• Work to be completed: Your task is to repeat the entries exactly from their first line through the line with "opens with four", and to stop there.

• Data extracts:
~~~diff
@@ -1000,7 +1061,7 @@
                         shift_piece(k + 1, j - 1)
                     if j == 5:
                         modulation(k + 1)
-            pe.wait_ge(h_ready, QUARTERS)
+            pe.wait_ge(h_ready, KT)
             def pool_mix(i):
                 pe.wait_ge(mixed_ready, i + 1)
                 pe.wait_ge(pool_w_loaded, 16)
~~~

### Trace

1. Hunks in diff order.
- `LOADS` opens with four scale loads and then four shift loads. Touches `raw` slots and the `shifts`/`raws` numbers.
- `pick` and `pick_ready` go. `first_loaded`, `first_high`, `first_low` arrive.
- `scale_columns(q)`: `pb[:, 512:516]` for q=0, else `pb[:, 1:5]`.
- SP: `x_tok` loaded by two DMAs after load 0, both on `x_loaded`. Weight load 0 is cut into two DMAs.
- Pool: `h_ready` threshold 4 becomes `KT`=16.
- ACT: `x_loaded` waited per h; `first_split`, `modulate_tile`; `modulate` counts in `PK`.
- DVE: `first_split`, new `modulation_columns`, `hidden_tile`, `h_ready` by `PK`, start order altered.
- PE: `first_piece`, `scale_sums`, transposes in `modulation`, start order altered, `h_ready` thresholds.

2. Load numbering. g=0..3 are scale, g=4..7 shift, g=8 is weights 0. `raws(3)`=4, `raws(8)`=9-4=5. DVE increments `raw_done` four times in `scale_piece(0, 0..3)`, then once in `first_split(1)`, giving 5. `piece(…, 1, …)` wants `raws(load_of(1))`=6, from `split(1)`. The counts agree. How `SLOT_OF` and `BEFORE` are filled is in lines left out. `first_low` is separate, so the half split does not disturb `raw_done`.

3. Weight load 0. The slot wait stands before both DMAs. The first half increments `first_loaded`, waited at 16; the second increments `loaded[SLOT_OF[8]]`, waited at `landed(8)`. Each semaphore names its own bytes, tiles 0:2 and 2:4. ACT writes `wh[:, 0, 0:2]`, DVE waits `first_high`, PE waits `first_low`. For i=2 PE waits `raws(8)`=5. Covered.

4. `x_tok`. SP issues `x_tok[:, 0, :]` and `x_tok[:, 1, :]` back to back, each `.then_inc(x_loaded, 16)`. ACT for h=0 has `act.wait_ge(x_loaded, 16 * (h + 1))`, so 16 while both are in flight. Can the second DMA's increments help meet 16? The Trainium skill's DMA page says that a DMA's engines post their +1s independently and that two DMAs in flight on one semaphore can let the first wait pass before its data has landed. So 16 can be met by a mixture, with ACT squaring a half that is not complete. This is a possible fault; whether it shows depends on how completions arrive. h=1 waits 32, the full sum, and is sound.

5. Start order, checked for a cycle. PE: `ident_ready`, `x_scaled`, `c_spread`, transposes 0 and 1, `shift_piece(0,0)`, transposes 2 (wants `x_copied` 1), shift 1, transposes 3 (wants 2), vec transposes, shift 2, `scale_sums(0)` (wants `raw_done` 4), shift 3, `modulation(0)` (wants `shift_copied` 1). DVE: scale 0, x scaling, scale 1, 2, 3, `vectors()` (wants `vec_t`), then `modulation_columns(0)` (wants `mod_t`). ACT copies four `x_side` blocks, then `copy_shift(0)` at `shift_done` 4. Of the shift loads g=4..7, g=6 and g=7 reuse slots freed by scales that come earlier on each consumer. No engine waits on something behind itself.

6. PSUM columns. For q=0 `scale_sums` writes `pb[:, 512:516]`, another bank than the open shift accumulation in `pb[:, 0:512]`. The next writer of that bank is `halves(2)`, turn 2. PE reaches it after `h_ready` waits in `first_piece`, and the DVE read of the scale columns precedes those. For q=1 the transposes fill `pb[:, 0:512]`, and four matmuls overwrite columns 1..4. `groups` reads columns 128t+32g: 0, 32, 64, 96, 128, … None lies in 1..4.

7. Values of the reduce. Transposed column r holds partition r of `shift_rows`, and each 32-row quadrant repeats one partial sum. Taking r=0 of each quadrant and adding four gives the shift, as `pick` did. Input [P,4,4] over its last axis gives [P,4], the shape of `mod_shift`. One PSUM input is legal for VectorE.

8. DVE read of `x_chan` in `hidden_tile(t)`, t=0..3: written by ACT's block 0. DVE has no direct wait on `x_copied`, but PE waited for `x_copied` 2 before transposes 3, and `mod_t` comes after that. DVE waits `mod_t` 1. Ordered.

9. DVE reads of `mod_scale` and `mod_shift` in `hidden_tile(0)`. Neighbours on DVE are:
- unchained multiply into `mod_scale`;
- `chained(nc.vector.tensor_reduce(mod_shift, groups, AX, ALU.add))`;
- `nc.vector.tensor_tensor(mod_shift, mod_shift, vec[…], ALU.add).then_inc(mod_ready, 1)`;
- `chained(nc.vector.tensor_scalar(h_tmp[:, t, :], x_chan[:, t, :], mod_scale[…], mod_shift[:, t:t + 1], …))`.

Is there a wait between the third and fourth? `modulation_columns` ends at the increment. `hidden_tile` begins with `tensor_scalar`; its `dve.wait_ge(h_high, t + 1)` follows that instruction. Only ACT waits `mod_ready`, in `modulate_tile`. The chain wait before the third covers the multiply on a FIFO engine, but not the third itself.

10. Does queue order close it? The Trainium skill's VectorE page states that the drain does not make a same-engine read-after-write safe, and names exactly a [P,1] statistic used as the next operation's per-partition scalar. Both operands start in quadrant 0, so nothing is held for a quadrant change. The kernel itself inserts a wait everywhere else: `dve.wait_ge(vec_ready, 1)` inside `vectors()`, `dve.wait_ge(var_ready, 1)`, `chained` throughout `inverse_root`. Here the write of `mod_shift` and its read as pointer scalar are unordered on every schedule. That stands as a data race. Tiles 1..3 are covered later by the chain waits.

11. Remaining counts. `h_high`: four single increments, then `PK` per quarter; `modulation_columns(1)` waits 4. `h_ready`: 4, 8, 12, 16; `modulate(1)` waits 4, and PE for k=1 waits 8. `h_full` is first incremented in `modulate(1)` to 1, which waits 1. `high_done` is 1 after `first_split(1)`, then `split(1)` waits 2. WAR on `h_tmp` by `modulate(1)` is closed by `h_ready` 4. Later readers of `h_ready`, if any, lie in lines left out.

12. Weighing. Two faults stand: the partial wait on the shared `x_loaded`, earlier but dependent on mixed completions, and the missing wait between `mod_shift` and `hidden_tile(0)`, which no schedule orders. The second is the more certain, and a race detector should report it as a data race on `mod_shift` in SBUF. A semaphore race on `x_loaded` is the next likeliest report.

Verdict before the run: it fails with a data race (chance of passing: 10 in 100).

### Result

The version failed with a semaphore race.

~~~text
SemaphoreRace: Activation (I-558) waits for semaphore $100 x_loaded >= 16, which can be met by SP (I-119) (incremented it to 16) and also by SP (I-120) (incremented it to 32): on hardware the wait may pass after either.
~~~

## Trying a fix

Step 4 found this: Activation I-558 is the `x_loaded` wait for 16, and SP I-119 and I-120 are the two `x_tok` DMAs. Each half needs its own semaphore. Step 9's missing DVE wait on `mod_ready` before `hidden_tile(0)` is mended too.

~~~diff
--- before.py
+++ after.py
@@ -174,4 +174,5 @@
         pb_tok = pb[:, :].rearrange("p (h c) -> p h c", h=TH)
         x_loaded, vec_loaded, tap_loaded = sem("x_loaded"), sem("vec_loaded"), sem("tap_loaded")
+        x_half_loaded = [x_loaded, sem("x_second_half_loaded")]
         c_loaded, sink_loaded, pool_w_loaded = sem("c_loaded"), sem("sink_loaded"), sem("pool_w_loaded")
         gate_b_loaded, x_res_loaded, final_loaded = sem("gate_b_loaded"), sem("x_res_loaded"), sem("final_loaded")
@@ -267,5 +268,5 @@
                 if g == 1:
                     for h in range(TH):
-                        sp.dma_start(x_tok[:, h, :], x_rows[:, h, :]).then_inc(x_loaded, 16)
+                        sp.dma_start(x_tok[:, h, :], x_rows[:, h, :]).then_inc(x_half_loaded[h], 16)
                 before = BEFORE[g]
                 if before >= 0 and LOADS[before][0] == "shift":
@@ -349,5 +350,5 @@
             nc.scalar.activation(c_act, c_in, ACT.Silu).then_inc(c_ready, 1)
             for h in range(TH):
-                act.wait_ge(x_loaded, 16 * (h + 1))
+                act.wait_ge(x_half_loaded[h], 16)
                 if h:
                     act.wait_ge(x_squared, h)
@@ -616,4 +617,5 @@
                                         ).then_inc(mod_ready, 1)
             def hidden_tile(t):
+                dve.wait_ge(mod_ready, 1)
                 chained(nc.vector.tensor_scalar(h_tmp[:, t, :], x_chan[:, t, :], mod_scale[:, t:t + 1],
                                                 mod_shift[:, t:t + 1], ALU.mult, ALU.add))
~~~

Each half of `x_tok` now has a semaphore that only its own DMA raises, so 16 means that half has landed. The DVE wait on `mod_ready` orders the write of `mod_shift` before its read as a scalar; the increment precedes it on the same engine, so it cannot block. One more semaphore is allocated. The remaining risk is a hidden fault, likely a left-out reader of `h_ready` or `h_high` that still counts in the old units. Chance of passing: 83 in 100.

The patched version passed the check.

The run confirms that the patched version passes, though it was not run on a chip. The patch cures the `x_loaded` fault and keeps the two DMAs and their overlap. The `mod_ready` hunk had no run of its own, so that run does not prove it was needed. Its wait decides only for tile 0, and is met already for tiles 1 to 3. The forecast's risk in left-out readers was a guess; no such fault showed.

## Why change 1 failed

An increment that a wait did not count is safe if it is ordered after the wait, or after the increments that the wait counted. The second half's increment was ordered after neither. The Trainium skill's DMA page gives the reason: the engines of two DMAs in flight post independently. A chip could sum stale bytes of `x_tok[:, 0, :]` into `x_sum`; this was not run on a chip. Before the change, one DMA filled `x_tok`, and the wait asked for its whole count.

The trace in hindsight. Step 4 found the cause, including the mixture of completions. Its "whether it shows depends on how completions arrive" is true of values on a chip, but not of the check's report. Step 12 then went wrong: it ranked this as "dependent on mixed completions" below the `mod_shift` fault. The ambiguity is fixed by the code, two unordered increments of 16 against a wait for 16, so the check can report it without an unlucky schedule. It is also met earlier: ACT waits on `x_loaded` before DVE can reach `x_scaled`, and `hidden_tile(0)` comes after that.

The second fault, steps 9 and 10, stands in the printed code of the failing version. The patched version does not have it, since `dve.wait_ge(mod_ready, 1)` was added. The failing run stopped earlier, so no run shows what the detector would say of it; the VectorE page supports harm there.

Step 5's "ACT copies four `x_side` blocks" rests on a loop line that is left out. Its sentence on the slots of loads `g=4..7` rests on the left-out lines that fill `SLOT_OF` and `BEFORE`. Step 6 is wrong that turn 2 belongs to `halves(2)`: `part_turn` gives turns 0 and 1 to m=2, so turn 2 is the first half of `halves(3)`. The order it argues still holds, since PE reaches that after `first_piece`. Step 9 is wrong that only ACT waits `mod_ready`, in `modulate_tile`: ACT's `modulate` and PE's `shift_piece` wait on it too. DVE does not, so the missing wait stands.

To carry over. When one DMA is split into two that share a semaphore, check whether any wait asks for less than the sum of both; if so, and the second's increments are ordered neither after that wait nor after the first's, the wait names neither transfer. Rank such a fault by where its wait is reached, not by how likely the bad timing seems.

• Written reply:
~~~diff
@@ -1000,7 +1061,7 @@
                         shift_piece(k + 1, j - 1)
                     if j == 5:
                         modulation(k + 1)
-            pe.wait_ge(h_ready, QUARTERS)
+            pe.wait_ge(h_ready, KT)
             def pool_mix(i):
                 pe.wait_ge(mixed_ready, i + 1)
                 pe.wait_ge(pool_w_loaded, 16)
~~~

### Trace

1. Hunks in diff order.
- `LOADS` opens with four scale loads and then four shift loads. Touches `raw` slots and the `shifts`/`raws` numbers.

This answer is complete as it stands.